**What needs to be done:**
Could you restate every record below word for word?

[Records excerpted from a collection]
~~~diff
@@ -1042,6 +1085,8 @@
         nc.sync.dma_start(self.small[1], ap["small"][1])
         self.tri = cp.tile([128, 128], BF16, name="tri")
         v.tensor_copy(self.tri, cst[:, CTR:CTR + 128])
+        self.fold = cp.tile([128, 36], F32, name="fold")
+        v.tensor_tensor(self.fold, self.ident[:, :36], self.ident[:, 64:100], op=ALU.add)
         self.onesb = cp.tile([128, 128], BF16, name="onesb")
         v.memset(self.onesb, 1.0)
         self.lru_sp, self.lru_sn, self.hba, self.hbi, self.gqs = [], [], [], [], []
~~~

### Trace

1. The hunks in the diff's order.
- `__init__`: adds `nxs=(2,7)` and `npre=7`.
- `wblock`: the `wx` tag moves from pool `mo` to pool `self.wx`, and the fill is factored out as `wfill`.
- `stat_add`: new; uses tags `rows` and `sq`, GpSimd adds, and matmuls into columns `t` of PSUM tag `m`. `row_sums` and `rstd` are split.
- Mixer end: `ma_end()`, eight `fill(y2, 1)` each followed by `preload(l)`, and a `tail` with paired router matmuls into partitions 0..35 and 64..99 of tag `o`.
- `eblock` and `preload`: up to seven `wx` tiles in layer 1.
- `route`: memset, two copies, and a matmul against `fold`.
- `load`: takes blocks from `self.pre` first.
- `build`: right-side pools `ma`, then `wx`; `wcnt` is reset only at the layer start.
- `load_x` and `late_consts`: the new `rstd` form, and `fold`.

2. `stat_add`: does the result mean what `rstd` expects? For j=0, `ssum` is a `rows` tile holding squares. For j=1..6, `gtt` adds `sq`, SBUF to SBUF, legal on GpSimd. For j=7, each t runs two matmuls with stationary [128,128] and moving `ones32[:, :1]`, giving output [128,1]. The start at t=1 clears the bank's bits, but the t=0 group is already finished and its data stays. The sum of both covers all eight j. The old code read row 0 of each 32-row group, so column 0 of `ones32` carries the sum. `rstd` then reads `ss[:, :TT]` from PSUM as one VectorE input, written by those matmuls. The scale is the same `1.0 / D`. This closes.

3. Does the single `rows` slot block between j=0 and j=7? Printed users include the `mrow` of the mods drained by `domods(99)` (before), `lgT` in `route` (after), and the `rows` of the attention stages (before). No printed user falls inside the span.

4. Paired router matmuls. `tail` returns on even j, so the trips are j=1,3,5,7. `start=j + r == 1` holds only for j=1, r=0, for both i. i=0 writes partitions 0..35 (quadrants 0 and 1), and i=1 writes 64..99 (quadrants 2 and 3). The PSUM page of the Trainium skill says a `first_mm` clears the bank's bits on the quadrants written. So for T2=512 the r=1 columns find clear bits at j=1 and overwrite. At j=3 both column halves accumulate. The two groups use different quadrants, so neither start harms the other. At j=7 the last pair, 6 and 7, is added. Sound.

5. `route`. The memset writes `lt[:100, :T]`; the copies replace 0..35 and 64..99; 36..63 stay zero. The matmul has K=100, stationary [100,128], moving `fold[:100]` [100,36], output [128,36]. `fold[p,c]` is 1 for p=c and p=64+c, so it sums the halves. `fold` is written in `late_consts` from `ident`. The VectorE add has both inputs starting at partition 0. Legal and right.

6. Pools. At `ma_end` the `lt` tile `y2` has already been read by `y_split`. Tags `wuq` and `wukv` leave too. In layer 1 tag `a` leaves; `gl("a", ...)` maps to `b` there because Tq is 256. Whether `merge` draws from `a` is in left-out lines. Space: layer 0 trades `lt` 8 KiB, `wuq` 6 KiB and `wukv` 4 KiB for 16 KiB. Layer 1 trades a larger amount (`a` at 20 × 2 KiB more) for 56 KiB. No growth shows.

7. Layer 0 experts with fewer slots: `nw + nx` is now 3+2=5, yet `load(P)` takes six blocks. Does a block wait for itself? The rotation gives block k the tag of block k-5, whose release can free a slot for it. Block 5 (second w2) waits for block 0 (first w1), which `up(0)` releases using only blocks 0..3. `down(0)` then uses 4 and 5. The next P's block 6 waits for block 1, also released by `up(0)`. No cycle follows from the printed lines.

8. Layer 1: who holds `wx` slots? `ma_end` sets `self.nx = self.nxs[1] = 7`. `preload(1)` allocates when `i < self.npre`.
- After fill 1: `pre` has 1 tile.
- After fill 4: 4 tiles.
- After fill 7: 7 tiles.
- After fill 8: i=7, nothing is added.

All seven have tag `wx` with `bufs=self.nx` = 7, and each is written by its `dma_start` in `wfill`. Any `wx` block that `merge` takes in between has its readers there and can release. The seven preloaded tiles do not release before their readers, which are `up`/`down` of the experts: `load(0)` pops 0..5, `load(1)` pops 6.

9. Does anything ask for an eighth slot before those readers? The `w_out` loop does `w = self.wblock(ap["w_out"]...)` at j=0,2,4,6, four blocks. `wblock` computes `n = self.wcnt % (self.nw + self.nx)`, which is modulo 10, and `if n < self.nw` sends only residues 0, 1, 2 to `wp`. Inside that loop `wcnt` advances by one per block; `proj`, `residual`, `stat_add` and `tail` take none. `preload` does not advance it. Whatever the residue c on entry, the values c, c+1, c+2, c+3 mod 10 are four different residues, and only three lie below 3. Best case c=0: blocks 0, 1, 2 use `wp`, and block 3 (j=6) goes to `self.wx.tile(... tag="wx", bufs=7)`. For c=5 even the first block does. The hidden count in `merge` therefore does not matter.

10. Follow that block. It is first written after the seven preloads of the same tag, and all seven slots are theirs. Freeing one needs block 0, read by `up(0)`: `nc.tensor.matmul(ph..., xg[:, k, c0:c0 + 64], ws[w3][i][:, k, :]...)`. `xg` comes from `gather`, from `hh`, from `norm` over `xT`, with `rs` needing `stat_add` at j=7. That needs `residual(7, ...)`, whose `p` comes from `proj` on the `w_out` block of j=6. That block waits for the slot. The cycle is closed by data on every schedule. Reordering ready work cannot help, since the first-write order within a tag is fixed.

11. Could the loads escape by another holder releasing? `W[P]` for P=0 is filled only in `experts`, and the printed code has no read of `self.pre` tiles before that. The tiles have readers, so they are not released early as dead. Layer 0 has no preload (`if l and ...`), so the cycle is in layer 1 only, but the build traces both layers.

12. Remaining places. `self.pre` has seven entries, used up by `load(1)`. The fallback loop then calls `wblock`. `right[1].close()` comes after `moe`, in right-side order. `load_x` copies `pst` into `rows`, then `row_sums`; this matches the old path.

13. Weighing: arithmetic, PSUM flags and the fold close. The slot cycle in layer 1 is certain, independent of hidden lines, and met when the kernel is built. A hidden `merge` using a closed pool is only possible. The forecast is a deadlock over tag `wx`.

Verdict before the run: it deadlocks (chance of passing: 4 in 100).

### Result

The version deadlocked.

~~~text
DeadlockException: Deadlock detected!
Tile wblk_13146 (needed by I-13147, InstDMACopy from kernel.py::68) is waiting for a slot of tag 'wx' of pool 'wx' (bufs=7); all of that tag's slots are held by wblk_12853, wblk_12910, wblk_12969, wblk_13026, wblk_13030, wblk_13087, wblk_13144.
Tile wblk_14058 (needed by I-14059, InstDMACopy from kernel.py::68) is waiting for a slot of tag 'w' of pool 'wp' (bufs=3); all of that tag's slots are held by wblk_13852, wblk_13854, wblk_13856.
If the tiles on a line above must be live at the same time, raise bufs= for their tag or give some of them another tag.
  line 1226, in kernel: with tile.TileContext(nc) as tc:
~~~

**Result of the exercise:**
~~~diff
@@ -1042,6 +1085,8 @@
         nc.sync.dma_start(self.small[1], ap["small"][1])
         self.tri = cp.tile([128, 128], BF16, name="tri")
         v.tensor_copy(self.tri, cst[:, CTR:CTR + 128])
+        self.fold = cp.tile([128, 36], F32, name="fold")
+        v.tensor_tensor(self.fold, self.ident[:, :36], self.ident[:, 64:100], op=ALU.add)
         self.onesb = cp.tile([128, 128], BF16, name="onesb")
         v.memset(self.onesb, 1.0)
         self.lru_sp, self.lru_sn, self.hba, self.hbi, self.gqs = [], [], [], [], []
~~~

### Trace

1. The hunks in the diff's order.
- `__init__`: adds `nxs=(2,7)` and `npre=7`.
- `wblock`: the `wx` tag moves from pool `mo` to pool `self.wx`, and the fill is factored out as `wfill`.
- `stat_add`: new; uses tags `rows` and `sq`, GpSimd adds, and matmuls into columns `t` of PSUM tag `m`. `row_sums` and `rstd` are split.
- Mixer end: `ma_end()`, eight `fill(y2, 1)` each followed by `preload(l)`, and a `tail` with paired router matmuls into partitions 0..35 and 64..99 of tag `o`.
- `eblock` and `preload`: up to seven `wx` tiles in layer 1.
- `route`: memset, two copies, and a matmul against `fold`.
- `load`: takes blocks from `self.pre` first.
- `build`: right-side pools `ma`, then `wx`; `wcnt` is reset only at the layer start.
- `load_x` and `late_consts`: the new `rstd` form, and `fold`.

2. `stat_add`: does the result mean what `rstd` expects? For j=0, `ssum` is a `rows` tile holding squares. For j=1..6, `gtt` adds `sq`, SBUF to SBUF, legal on GpSimd. For j=7, each t runs two matmuls with stationary [128,128] and moving `ones32[:, :1]`, giving output [128,1]. The start at t=1 clears the bank's bits, but the t=0 group is already finished and its data stays. The sum of both covers all eight j. The old code read row 0 of each 32-row group, so column 0 of `ones32` carries the sum. `rstd` then reads `ss[:, :TT]` from PSUM as one VectorE input, written by those matmuls. The scale is the same `1.0 / D`. This closes.

3. Does the single `rows` slot block between j=0 and j=7? Printed users include the `mrow` of the mods drained by `domods(99)` (before), `lgT` in `route` (after), and the `rows` of the attention stages (before). No printed user falls inside the span.

4. Paired router matmuls. `tail` returns on even j, so the trips are j=1,3,5,7. `start=j + r == 1` holds only for j=1, r=0, for both i. i=0 writes partitions 0..35 (quadrants 0 and 1), and i=1 writes 64..99 (quadrants 2 and 3). The PSUM page of the Trainium skill says a `first_mm` clears the bank's bits on the quadrants written. So for T2=512 the r=1 columns find clear bits at j=1 and overwrite. At j=3 both column halves accumulate. The two groups use different quadrants, so neither start harms the other. At j=7 the last pair, 6 and 7, is added. Sound.

5. `route`. The memset writes `lt[:100, :T]`; the copies replace 0..35 and 64..99; 36..63 stay zero. The matmul has K=100, stationary [100,128], moving `fold[:100]` [100,36], output [128,36]. `fold[p,c]` is 1 for p=c and p=64+c, so it sums the halves. `fold` is written in `late_consts` from `ident`. The VectorE add has both inputs starting at partition 0. Legal and right.

6. Pools. At `ma_end` the `lt` tile `y2` has already been read by `y_split`. Tags `wuq` and `wukv` leave too. In layer 1 tag `a` leaves; `gl("a", ...)` maps to `b` there because Tq is 256. Whether `merge` draws from `a` is in left-out lines. Space: layer 0 trades `lt` 8 KiB, `wuq` 6 KiB and `wukv` 4 KiB for 16 KiB. Layer 1 trades a larger amount (`a` at 20 × 2 KiB more) for 56 KiB. No growth shows.

7. Layer 0 experts with fewer slots: `nw + nx` is now 3+2=5, yet `load(P)` takes six blocks. Does a block wait for itself? The rotation gives block k the tag of block k-5, whose release can free a slot for it. Block 5 (second w2) waits for block 0 (first w1), which `up(0)` releases using only blocks 0..3. `down(0)` then uses 4 and 5. The next P's block 6 waits for block 1, also released by `up(0)`. No cycle follows from the printed lines.

8. Layer 1: who holds `wx` slots? `ma_end` sets `self.nx = self.nxs[1] = 7`. `preload(1)` allocates when `i < self.npre`.
- After fill 1: `pre` has 1 tile.
- After fill 4: 4 tiles.
- After fill 7: 7 tiles.
- After fill 8: i=7, nothing is added.

All seven have tag `wx` with `bufs=self.nx` = 7, and each is written by its `dma_start` in `wfill`. Any `wx` block that `merge` takes in between has its readers there and can release. The seven preloaded tiles do not release before their readers, which are `up`/`down` of the experts: `load(0)` pops 0..5, `load(1)` pops 6.

9. Does anything ask for an eighth slot before those readers? The `w_out` loop does `w = self.wblock(ap["w_out"]...)` at j=0,2,4,6, four blocks. `wblock` computes `n = self.wcnt % (self.nw + self.nx)`, which is modulo 10, and `if n < self.nw` sends only residues 0, 1, 2 to `wp`. Inside that loop `wcnt` advances by one per block; `proj`, `residual`, `stat_add` and `tail` take none. `preload` does not advance it. Whatever the residue c on entry, the values c, c+1, c+2, c+3 mod 10 are four different residues, and only three lie below 3. Best case c=0: blocks 0, 1, 2 use `wp`, and block 3 (j=6) goes to `self.wx.tile(... tag="wx", bufs=7)`. For c=5 even the first block does. The hidden count in `merge` therefore does not matter.

10. Follow that block. It is first written after the seven preloads of the same tag, and all seven slots are theirs. Freeing one needs block 0, read by `up(0)`: `nc.tensor.matmul(ph..., xg[:, k, c0:c0 + 64], ws[w3][i][:, k, :]...)`. `xg` comes from `gather`, from `hh`, from `norm` over `xT`, with `rs` needing `stat_add` at j=7. That needs `residual(7, ...)`, whose `p` comes from `proj` on the `w_out` block of j=6. That block waits for the slot. The cycle is closed by data on every schedule. Reordering ready work cannot help, since the first-write order within a tag is fixed.

11. Could the loads escape by another holder releasing? `W[P]` for P=0 is filled only in `experts`, and the printed code has no read of `self.pre` tiles before that. The tiles have readers, so they are not released early as dead. Layer 0 has no preload (`if l and ...`), so the cycle is in layer 1 only, but the build traces both layers.

12. Remaining places. `self.pre` has seven entries, used up by `load(1)`. The fallback loop then calls `wblock`. `right[1].close()` comes after `moe`, in right-side order. `load_x` copies `pst` into `rows`, then `row_sums`; this matches the old path.

13. Weighing: arithmetic, PSUM flags and the fold close. The slot cycle in layer 1 is certain, independent of hidden lines, and met when the kernel is built. A hidden `merge` using a closed pool is only possible. The forecast is a deadlock over tag `wx`.

Verdict before the run: it deadlocks (chance of passing: 4 in 100).

### Result

The version deadlocked.

~~~text
DeadlockException: Deadlock detected!
Tile wblk_13146 (needed by I-13147, InstDMACopy from kernel.py::68) is waiting for a slot of tag 'wx' of pool 'wx' (bufs=7); all of that tag's slots are held by wblk_12853, wblk_12910, wblk_12969, wblk_13026, wblk_13030, wblk_13087, wblk_13144.
Tile wblk_14058 (needed by I-14059, InstDMACopy from kernel.py::68) is waiting for a slot of tag 'w' of pool 'wp' (bufs=3); all of that tag's slots are held by wblk_13852, wblk_13854, wblk_13856.
If the tiles on a line above must be live at the same time, raise bufs= for their tag or give some of them another tag.
  line 1226, in kernel: with tile.TileContext(nc) as tc:
~~~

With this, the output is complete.